# [Your assignment]
Copy, from the entries below, each line where the word "astype" can be found.

# [Stored records]

- Opening Delimiter -

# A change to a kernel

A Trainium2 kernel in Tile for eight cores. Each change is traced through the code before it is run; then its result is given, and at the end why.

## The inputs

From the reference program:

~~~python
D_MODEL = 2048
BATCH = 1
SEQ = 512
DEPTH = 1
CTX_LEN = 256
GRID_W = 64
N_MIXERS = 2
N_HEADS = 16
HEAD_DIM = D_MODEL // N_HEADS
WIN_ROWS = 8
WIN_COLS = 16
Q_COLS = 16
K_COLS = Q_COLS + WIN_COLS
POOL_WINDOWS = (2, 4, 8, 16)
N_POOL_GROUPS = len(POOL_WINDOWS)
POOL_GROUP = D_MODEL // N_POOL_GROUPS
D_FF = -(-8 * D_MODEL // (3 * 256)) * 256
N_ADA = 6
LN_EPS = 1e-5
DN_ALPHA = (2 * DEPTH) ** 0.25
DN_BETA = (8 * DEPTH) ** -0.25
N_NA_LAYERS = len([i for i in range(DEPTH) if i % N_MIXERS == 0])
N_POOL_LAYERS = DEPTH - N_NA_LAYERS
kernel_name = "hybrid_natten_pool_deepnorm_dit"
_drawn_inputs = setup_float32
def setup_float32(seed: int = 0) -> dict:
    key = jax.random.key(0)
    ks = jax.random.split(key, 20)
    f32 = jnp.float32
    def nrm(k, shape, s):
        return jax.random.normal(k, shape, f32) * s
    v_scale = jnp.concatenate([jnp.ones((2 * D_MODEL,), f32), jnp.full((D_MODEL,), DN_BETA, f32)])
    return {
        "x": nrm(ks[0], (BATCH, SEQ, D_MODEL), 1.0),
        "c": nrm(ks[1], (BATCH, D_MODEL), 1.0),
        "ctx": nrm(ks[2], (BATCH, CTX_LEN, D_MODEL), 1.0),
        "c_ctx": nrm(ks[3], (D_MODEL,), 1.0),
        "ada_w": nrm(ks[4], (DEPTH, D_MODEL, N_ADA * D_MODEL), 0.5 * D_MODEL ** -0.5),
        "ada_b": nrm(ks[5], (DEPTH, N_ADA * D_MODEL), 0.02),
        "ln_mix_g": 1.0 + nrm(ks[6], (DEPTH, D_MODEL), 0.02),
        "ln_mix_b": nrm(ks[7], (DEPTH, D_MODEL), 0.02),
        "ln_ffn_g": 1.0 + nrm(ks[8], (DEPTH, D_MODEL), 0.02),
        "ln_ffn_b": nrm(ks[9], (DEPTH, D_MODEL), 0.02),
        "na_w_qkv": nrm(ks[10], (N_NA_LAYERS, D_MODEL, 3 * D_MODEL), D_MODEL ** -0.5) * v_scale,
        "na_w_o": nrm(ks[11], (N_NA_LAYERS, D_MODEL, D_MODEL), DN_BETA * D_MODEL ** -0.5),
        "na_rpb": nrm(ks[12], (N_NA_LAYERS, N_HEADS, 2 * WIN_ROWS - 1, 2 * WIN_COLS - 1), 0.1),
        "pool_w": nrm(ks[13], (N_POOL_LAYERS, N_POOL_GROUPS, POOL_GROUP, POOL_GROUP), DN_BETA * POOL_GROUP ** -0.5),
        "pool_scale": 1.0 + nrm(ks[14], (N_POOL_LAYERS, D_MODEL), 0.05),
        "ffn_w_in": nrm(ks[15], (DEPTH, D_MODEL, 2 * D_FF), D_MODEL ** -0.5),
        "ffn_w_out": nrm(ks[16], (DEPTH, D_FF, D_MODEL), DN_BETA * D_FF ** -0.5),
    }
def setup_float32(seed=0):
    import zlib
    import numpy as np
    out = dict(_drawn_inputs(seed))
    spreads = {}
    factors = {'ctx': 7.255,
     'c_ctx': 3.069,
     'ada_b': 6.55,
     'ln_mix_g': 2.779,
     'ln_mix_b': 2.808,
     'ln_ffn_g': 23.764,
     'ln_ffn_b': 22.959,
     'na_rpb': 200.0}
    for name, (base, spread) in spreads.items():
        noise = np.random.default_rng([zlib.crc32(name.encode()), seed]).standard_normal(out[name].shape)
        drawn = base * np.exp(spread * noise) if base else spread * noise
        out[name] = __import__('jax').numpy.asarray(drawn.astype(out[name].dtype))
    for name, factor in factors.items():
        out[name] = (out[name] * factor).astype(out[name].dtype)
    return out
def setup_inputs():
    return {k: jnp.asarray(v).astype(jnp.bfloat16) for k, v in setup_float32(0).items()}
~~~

- Closing Delimiter -

# [Exercise result]
        out[name] = __import__('jax').numpy.asarray(drawn.astype(out[name].dtype))
        out[name] = (out[name] * factor).astype(out[name].dtype)
    return {k: jnp.asarray(v).astype(jnp.bfloat16) for k, v in setup_float32(0).items()}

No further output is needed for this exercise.